*** Exercise data Section Begins ***
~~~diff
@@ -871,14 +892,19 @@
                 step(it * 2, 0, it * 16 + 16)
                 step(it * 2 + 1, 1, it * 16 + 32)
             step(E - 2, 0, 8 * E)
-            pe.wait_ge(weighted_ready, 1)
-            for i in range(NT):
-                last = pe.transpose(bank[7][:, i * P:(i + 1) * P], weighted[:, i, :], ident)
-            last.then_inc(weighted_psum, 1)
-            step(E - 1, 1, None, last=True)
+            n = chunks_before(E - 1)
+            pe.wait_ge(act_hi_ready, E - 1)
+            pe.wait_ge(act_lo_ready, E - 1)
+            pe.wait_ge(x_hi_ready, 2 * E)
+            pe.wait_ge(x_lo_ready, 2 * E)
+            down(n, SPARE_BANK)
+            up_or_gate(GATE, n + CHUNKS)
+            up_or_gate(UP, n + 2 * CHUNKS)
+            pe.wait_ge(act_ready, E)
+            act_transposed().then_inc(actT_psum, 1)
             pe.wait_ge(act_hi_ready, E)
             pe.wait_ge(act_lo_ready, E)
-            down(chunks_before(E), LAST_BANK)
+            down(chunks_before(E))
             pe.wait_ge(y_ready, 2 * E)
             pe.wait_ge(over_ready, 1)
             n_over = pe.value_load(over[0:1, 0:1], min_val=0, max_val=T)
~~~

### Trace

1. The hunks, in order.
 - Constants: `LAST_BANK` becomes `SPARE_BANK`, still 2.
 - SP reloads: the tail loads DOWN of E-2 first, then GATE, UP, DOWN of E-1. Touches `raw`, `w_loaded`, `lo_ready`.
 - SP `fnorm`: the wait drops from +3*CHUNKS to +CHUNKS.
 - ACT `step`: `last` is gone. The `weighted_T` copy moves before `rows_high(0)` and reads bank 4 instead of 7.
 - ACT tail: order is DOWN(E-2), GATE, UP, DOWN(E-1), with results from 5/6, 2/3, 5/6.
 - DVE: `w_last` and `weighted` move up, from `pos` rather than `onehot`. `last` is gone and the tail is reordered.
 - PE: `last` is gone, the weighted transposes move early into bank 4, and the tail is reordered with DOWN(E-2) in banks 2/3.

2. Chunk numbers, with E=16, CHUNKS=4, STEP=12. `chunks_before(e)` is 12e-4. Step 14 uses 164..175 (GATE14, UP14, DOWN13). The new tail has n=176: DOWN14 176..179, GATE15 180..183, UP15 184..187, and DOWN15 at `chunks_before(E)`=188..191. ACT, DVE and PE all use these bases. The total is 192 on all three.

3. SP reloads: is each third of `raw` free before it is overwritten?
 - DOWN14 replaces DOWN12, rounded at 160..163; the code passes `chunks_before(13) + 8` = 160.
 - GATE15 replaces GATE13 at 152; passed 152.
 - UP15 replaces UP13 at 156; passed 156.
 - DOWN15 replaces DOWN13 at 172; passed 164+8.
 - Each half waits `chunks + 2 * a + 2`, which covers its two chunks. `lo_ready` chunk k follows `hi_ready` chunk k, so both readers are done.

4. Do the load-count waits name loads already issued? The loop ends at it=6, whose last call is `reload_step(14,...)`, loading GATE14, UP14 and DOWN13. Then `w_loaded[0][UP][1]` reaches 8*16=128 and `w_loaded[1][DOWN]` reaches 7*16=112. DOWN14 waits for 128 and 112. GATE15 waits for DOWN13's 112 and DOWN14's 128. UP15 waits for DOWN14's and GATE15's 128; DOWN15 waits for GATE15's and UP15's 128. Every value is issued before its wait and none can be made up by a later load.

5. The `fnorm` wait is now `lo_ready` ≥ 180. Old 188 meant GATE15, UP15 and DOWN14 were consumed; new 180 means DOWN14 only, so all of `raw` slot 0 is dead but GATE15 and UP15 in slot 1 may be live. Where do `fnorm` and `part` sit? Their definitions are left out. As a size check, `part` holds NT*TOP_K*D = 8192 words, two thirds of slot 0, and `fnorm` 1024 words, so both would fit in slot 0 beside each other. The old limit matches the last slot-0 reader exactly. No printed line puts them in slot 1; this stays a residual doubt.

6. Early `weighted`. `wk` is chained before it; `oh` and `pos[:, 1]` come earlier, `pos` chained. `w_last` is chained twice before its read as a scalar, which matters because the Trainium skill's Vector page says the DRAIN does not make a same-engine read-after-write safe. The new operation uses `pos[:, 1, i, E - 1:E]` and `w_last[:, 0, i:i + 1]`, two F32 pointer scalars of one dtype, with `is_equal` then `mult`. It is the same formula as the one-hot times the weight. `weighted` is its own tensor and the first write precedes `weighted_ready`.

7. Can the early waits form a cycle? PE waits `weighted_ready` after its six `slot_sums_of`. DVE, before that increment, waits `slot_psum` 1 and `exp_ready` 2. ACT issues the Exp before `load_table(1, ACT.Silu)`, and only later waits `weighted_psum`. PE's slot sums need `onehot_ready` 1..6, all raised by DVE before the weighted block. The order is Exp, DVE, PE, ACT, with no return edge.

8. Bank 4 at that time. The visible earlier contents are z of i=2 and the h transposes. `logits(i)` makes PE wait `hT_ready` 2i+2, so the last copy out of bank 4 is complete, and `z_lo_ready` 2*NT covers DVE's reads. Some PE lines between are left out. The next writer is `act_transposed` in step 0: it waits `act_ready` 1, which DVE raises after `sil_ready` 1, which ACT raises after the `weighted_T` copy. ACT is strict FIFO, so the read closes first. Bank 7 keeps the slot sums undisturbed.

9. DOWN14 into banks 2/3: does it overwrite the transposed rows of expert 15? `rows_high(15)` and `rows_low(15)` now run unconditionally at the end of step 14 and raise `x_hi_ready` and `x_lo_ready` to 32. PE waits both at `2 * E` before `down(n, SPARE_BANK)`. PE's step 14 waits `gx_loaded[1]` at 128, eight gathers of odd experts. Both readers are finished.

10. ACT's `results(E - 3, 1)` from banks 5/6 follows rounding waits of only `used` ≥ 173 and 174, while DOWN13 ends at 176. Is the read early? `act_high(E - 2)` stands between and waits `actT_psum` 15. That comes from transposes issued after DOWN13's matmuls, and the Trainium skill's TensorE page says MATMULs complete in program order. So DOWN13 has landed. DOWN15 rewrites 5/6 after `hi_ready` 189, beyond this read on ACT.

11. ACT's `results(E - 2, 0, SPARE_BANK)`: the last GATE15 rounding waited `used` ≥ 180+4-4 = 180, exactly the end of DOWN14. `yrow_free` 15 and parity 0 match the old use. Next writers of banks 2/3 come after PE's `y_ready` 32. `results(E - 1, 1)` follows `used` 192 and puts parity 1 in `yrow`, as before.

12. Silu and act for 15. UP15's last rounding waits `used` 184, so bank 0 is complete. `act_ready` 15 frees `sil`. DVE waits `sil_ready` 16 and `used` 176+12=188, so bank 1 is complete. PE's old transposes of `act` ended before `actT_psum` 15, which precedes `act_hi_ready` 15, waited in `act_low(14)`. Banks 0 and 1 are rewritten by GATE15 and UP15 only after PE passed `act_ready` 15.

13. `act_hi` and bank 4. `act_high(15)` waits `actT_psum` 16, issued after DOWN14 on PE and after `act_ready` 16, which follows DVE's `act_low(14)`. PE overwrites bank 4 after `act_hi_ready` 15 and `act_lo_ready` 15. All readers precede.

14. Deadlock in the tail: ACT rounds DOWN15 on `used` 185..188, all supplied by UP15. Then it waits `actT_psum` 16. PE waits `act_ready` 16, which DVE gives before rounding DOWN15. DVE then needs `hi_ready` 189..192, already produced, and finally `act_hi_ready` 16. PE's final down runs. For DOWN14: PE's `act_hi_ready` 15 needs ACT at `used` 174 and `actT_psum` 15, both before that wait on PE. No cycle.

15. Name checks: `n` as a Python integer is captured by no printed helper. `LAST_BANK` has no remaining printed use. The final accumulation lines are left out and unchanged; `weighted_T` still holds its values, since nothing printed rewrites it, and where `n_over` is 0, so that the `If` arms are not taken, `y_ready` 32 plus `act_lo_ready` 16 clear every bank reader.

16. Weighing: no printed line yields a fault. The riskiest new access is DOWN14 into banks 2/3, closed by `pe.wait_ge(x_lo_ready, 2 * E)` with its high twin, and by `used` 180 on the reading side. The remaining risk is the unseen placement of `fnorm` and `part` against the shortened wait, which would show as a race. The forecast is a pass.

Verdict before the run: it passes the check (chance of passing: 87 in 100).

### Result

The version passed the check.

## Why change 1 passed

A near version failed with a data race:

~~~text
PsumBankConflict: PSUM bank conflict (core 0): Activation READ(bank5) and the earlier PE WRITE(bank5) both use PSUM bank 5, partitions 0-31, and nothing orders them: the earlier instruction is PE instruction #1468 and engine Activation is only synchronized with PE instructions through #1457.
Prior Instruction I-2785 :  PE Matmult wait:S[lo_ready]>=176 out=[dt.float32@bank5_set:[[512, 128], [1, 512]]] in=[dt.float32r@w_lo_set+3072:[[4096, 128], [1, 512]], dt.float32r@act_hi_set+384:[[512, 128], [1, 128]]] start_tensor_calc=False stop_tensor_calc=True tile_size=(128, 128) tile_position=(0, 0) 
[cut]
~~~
*** Exercise data Section Ends ***
Problem details
Check every line of the records above for the string "reordered". Copy those that hold it.

Response area
 - DVE: `w_last` and `weighted` move up, from `pos` rather than `onehot`. `last` is gone and the tail is reordered.
 - PE: `last` is gone, the weighted transposes move early into bank 4, and the tail is reordered with DOWN(E-2) in banks 2/3.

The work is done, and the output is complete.